• [What the exercise asks]: Below are the records; give the number of lines in them that include the word "passes", and nothing more.

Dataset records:
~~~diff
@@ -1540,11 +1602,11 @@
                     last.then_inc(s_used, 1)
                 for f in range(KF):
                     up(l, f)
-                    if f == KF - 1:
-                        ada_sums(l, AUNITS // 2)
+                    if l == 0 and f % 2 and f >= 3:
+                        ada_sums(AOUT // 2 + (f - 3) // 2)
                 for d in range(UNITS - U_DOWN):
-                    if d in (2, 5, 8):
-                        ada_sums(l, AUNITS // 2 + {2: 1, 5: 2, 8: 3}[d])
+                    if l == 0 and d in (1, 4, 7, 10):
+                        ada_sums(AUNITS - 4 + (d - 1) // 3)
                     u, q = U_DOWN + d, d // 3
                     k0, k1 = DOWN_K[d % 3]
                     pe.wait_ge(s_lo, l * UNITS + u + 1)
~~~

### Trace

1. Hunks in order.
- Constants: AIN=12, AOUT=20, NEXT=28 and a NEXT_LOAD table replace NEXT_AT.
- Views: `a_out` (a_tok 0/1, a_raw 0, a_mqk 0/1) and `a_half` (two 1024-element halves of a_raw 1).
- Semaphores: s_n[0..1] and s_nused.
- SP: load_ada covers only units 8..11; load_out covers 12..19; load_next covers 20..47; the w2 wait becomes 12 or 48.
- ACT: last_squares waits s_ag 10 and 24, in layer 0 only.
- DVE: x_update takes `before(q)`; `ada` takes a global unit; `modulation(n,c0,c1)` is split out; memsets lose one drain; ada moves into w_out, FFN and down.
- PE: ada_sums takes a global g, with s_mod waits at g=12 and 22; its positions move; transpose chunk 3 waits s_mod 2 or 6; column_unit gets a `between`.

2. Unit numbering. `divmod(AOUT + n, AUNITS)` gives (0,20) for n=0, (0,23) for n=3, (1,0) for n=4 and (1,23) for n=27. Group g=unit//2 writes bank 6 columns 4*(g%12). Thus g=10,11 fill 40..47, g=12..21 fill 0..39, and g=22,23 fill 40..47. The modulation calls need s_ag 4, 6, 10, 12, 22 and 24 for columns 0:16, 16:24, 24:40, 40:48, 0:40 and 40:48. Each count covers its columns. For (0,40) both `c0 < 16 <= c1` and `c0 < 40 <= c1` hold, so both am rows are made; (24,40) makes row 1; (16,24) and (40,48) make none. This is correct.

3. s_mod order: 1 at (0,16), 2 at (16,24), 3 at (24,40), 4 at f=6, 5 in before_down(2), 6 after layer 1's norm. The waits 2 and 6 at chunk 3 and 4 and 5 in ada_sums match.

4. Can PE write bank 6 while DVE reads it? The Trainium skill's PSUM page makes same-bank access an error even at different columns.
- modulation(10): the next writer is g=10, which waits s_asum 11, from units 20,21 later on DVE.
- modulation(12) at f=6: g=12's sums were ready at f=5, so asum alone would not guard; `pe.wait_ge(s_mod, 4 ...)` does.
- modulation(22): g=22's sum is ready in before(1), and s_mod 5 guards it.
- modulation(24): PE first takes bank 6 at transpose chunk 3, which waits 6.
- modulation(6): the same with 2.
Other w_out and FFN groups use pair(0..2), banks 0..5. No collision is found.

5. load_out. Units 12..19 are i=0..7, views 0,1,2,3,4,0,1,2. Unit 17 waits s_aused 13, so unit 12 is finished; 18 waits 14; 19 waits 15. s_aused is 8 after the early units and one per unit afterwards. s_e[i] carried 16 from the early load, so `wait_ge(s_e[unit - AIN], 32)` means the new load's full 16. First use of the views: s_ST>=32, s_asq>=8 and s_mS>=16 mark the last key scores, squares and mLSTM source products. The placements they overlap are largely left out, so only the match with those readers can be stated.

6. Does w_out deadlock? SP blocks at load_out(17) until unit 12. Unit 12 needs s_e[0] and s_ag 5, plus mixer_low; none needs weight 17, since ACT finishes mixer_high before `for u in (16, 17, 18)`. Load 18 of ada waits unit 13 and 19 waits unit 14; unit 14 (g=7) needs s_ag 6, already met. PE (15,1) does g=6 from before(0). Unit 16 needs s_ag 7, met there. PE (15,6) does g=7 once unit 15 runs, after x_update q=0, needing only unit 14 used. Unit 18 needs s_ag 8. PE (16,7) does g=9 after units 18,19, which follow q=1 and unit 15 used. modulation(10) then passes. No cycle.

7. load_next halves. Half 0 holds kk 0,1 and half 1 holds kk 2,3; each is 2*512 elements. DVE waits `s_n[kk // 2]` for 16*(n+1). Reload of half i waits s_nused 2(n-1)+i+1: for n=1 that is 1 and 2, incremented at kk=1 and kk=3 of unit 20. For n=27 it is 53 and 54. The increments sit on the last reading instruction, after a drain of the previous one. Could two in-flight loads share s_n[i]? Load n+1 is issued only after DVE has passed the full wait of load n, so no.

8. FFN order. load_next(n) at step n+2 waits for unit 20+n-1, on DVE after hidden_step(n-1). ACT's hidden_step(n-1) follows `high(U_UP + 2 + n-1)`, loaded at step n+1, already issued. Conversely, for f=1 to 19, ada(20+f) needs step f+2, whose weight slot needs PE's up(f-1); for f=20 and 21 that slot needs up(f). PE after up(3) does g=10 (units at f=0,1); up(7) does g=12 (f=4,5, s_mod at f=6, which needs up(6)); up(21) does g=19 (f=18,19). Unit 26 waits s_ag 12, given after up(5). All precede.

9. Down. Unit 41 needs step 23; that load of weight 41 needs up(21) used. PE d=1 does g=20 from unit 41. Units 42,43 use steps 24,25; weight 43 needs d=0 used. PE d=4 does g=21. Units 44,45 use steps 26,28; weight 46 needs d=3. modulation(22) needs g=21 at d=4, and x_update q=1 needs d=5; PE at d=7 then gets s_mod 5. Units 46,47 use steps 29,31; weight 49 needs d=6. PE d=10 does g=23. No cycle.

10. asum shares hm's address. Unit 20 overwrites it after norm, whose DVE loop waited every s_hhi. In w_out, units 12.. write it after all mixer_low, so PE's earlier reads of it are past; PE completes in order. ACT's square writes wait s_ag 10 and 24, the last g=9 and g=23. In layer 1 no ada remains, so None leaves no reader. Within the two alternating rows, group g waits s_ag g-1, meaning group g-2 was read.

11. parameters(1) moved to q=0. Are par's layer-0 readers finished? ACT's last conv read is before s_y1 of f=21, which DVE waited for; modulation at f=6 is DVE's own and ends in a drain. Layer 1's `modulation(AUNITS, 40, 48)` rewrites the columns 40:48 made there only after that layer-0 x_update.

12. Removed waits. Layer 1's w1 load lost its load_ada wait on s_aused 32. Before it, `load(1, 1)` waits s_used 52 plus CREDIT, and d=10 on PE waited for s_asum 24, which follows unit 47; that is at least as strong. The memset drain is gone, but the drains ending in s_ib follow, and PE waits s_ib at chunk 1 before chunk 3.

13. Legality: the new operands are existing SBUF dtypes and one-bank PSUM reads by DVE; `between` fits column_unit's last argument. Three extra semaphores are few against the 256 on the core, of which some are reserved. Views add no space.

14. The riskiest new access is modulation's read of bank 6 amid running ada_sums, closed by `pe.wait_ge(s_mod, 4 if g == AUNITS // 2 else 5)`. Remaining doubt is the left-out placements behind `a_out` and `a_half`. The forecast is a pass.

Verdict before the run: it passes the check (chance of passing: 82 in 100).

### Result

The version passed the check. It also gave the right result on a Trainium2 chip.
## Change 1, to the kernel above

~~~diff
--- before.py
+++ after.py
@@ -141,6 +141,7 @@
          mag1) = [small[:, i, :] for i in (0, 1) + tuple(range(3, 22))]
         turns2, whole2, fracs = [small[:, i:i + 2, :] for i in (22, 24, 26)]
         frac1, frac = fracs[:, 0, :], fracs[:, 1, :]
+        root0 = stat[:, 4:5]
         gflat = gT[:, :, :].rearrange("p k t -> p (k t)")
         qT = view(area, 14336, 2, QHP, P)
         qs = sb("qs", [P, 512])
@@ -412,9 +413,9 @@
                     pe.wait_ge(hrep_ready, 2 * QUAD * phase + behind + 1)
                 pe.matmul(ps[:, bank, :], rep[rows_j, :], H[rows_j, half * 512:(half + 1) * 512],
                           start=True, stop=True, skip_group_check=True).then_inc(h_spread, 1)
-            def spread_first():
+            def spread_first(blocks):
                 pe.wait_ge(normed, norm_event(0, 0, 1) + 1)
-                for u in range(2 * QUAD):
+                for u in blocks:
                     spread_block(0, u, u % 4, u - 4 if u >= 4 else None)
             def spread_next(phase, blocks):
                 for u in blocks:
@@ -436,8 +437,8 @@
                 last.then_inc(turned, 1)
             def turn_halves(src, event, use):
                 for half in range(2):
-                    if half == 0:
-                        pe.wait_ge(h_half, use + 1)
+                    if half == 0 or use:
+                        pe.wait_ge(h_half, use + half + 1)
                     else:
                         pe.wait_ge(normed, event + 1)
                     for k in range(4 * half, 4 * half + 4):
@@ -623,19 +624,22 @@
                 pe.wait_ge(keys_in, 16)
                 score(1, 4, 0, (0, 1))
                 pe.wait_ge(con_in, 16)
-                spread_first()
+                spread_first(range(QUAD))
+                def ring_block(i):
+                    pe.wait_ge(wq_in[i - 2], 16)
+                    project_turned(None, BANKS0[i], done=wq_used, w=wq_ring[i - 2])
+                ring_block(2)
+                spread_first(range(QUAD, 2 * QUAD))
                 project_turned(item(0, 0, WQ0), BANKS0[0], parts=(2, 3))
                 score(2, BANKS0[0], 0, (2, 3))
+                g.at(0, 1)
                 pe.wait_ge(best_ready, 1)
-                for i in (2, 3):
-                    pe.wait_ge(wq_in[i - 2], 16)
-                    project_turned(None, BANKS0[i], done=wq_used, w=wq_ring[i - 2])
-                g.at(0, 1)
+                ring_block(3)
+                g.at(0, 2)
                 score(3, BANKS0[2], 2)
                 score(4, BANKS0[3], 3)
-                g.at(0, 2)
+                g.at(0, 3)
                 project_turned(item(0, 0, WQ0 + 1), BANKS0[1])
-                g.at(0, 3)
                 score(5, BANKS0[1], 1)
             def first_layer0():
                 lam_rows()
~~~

• [Completed task]: 2